=== Section Start ===

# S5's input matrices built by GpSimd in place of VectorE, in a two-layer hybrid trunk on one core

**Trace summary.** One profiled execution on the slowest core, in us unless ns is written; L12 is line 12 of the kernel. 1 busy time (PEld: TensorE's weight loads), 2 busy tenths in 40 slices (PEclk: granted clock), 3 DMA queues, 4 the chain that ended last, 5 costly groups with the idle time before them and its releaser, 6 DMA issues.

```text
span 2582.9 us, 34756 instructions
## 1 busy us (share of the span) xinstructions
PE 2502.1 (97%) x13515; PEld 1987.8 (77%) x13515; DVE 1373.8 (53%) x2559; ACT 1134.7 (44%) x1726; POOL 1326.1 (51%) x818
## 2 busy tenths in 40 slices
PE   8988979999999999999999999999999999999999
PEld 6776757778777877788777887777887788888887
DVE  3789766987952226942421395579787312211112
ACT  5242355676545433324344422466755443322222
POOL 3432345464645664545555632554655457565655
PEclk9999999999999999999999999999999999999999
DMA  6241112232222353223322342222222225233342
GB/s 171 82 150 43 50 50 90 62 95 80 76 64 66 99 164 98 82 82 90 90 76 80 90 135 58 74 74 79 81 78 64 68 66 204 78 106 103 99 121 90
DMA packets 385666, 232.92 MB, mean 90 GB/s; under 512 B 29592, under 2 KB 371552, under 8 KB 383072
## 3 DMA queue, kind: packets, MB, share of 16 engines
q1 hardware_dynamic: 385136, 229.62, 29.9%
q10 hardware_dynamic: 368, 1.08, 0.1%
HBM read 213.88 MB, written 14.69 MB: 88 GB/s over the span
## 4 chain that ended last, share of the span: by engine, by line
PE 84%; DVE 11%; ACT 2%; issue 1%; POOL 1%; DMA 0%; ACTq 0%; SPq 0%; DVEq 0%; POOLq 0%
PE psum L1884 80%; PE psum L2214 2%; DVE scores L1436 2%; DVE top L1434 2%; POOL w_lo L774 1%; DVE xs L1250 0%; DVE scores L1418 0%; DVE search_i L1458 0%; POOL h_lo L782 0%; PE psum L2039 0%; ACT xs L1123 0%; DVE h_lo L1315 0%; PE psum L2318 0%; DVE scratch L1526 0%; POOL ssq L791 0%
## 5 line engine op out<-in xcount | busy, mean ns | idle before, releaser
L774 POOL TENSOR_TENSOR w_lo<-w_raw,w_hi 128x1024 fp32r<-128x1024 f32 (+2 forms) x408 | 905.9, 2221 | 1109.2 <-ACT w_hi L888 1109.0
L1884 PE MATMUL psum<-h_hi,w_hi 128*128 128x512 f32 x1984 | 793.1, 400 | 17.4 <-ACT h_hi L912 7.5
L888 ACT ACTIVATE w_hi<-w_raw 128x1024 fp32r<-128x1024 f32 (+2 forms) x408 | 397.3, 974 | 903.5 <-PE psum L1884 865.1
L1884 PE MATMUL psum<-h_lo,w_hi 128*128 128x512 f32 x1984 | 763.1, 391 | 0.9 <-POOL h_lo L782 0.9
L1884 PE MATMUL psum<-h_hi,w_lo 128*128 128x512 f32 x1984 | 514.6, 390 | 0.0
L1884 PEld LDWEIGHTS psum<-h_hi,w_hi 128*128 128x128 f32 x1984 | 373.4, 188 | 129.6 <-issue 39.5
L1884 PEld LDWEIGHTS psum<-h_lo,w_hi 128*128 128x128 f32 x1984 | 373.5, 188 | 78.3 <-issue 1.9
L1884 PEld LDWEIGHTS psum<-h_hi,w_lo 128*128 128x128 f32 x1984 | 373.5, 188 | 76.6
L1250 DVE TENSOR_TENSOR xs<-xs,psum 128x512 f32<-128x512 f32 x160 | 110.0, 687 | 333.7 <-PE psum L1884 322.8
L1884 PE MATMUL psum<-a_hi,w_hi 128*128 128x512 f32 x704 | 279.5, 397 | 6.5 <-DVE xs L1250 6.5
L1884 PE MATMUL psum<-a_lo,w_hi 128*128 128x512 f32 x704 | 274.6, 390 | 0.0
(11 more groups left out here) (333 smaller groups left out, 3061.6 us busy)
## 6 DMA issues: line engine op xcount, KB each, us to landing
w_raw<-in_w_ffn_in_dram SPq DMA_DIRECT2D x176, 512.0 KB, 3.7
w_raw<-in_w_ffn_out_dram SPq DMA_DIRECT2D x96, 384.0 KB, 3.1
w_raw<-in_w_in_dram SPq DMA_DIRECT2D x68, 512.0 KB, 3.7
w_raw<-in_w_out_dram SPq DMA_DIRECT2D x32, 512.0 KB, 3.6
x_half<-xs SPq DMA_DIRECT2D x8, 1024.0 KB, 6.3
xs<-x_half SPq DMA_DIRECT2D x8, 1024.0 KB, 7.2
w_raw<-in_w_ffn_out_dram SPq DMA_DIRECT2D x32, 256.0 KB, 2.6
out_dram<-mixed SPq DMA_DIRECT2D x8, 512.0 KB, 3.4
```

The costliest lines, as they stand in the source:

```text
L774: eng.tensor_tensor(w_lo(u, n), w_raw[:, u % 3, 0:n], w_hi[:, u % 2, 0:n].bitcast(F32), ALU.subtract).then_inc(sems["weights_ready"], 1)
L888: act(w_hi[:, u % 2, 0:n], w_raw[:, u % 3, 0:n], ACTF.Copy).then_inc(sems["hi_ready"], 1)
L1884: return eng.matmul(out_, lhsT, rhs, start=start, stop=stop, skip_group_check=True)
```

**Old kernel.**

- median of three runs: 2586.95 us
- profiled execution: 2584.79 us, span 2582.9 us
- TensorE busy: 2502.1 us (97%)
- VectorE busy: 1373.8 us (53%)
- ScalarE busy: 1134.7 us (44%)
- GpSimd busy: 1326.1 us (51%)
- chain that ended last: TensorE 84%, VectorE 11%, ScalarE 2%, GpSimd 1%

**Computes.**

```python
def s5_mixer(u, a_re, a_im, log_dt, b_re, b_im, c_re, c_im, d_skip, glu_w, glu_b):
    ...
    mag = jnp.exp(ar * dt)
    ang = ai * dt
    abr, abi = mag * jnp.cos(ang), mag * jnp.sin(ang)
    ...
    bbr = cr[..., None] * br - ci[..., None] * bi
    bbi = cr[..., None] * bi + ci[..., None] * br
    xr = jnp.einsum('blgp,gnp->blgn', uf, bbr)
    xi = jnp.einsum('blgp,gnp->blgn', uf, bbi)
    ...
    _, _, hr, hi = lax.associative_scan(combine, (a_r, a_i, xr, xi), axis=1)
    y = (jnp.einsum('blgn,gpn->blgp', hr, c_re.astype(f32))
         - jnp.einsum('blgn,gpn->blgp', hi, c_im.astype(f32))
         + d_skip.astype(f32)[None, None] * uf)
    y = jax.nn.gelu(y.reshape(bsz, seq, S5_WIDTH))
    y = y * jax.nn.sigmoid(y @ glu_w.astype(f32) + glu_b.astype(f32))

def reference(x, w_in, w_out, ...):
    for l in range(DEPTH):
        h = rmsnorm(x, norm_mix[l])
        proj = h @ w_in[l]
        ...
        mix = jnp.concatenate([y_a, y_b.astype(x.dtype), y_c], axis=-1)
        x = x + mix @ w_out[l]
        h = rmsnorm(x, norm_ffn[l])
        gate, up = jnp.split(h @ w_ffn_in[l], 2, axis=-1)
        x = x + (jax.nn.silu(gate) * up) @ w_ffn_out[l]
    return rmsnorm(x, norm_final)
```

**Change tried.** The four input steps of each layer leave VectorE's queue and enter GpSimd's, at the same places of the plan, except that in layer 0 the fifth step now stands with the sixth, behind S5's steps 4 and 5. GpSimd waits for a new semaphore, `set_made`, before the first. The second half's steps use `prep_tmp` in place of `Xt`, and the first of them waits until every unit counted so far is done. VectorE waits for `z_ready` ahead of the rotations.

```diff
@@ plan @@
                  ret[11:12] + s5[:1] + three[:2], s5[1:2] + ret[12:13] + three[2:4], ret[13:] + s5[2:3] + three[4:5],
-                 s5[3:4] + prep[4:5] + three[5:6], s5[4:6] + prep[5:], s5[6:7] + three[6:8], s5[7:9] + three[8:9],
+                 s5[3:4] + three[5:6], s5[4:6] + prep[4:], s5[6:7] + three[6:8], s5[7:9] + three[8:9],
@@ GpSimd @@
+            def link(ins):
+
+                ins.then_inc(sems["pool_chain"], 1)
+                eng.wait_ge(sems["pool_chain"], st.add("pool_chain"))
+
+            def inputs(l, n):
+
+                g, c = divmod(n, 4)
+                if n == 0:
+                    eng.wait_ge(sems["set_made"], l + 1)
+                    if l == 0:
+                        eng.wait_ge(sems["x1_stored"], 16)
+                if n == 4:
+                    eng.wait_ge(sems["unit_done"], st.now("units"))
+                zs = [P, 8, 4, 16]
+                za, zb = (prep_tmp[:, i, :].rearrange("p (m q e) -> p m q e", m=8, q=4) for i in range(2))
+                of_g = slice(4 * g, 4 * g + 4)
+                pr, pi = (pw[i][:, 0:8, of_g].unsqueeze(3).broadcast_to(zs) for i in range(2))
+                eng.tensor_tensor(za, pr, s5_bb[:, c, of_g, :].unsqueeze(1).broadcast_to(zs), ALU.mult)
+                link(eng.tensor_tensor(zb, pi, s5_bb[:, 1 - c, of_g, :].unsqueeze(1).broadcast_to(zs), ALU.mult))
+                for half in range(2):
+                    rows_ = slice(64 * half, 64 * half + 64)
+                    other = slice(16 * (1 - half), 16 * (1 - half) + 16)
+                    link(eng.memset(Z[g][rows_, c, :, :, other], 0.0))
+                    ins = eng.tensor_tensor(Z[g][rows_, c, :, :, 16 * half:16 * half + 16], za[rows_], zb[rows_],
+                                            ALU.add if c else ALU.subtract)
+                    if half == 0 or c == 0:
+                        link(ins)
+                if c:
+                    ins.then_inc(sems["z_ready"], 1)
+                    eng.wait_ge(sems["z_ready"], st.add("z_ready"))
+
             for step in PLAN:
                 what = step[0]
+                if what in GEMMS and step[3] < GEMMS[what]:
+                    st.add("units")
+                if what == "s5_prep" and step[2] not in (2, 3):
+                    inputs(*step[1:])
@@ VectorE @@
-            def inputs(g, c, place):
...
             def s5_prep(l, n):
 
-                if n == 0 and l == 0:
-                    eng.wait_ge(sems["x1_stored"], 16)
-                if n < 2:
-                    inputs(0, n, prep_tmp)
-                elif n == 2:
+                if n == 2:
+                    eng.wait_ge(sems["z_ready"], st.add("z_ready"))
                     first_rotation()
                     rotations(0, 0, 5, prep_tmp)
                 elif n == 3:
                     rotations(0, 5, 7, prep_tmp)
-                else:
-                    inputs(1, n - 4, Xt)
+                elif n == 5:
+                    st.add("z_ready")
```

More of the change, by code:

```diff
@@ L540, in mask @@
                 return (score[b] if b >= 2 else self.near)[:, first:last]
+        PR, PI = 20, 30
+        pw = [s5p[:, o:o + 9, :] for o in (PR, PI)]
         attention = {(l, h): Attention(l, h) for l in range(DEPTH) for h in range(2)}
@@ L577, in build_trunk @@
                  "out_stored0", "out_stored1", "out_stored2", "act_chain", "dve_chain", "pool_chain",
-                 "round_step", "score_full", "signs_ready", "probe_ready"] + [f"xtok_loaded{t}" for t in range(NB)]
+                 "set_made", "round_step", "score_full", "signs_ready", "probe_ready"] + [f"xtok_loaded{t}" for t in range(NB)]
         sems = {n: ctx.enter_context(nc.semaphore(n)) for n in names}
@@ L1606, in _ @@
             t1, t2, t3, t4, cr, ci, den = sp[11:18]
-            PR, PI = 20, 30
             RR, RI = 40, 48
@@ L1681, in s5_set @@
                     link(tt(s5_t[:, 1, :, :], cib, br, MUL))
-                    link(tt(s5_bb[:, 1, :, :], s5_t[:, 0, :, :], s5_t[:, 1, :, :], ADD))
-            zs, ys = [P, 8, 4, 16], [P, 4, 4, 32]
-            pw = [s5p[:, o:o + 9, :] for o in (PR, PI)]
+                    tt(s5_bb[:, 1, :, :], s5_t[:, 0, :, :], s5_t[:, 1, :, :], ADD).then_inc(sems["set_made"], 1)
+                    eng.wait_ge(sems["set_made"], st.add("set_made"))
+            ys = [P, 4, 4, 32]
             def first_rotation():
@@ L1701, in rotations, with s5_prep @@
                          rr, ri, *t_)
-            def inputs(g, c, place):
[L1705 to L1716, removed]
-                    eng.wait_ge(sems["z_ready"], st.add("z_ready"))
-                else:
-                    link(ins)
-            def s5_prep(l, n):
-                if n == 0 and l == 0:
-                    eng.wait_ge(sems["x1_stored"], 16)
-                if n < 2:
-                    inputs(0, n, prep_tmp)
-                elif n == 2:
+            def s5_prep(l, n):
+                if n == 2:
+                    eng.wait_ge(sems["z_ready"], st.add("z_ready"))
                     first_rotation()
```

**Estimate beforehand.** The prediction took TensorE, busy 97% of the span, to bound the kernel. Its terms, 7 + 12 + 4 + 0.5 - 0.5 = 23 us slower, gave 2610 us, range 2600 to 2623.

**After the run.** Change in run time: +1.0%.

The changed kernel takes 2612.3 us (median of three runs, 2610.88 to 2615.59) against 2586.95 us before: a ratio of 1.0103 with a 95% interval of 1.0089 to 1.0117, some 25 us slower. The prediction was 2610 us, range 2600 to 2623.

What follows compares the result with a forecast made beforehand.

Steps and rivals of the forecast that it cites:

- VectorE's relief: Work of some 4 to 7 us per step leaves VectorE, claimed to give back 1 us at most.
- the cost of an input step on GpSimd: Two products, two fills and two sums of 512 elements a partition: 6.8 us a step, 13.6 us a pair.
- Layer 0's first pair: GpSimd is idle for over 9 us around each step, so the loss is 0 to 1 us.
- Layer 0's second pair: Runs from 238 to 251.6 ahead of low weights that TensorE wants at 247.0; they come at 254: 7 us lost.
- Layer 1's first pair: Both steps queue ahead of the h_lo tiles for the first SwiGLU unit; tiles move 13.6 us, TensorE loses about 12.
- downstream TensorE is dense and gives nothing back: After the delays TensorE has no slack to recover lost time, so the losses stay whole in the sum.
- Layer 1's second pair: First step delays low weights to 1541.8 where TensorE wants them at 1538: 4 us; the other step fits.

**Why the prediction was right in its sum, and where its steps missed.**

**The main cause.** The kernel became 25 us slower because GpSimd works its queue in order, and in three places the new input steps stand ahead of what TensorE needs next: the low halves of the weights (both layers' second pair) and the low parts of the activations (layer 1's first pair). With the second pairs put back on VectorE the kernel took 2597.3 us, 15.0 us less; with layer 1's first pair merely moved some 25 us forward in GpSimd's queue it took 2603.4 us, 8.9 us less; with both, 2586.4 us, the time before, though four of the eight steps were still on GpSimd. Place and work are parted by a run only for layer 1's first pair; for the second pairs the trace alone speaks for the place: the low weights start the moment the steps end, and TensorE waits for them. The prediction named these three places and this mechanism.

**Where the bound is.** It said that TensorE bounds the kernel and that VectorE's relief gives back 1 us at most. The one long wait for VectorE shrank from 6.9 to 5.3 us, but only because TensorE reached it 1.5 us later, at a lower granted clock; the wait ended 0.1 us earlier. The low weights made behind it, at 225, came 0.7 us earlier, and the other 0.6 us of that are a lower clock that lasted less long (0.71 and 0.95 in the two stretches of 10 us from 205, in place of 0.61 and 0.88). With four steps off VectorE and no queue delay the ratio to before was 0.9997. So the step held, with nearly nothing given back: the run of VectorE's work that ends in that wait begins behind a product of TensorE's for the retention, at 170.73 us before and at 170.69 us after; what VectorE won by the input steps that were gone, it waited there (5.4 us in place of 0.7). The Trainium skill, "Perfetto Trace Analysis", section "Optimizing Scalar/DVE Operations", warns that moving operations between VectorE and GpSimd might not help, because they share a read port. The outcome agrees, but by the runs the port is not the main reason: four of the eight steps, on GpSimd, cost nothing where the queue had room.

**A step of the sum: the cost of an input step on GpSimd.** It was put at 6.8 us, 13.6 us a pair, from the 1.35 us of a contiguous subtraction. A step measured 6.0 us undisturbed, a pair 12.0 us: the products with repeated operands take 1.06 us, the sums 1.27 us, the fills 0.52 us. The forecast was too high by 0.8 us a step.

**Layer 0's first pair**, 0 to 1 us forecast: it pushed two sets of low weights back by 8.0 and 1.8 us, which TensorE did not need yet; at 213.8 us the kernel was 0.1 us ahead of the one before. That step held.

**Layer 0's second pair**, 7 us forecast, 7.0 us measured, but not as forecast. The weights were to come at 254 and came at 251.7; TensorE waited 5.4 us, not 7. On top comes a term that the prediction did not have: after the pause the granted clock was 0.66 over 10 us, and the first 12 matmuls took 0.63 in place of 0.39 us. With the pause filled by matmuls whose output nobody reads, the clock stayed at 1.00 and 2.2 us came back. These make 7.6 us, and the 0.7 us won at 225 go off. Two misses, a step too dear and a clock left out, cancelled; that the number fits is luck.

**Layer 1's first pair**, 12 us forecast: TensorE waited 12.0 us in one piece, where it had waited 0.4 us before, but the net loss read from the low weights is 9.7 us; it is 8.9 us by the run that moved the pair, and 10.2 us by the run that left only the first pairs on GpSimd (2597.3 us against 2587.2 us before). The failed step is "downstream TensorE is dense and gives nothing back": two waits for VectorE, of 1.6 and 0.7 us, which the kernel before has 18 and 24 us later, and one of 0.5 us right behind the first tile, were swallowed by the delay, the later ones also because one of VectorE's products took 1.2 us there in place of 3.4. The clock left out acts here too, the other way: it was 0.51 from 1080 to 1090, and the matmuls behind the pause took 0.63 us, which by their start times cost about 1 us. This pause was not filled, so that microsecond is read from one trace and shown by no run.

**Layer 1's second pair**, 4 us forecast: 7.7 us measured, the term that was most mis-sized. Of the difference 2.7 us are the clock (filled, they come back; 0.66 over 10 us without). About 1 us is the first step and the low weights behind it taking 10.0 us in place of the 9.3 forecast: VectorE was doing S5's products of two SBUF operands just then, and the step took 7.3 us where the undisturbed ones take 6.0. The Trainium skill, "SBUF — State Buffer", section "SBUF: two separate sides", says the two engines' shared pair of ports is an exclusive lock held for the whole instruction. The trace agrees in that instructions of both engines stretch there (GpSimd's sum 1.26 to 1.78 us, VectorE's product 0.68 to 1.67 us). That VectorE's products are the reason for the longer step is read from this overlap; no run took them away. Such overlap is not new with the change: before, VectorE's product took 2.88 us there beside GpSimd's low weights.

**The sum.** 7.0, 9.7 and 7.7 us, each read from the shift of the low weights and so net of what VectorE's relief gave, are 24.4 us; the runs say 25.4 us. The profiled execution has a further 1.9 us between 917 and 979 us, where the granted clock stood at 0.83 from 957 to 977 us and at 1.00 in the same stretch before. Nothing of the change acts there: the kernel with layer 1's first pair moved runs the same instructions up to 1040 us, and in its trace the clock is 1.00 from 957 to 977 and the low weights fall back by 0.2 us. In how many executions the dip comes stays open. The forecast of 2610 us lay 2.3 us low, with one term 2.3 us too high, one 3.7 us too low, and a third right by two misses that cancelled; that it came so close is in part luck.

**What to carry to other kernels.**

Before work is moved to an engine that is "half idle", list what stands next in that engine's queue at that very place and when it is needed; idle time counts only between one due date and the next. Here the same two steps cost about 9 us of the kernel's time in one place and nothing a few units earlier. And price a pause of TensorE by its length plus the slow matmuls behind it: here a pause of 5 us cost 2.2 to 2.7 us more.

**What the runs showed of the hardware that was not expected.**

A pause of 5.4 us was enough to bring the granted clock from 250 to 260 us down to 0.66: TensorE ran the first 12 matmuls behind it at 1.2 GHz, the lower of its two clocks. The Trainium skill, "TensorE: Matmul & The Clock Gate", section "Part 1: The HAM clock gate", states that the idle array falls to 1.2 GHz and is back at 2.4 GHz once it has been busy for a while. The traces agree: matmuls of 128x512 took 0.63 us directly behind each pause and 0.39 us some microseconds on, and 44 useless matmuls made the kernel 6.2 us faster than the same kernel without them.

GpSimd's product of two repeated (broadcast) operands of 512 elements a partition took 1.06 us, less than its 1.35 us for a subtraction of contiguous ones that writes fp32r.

=== Section End ===

Retrieve each line from the records above where the word "unsqueeze" occurs.

+                pr, pi = (pw[i][:, 0:8, of_g].unsqueeze(3).broadcast_to(zs) for i in range(2))
+                eng.tensor_tensor(za, pr, s5_bb[:, c, of_g, :].unsqueeze(1).broadcast_to(zs), ALU.mult)
+                link(eng.tensor_tensor(zb, pi, s5_bb[:, 1 - c, of_g, :].unsqueeze(1).broadcast_to(zs), ALU.mult))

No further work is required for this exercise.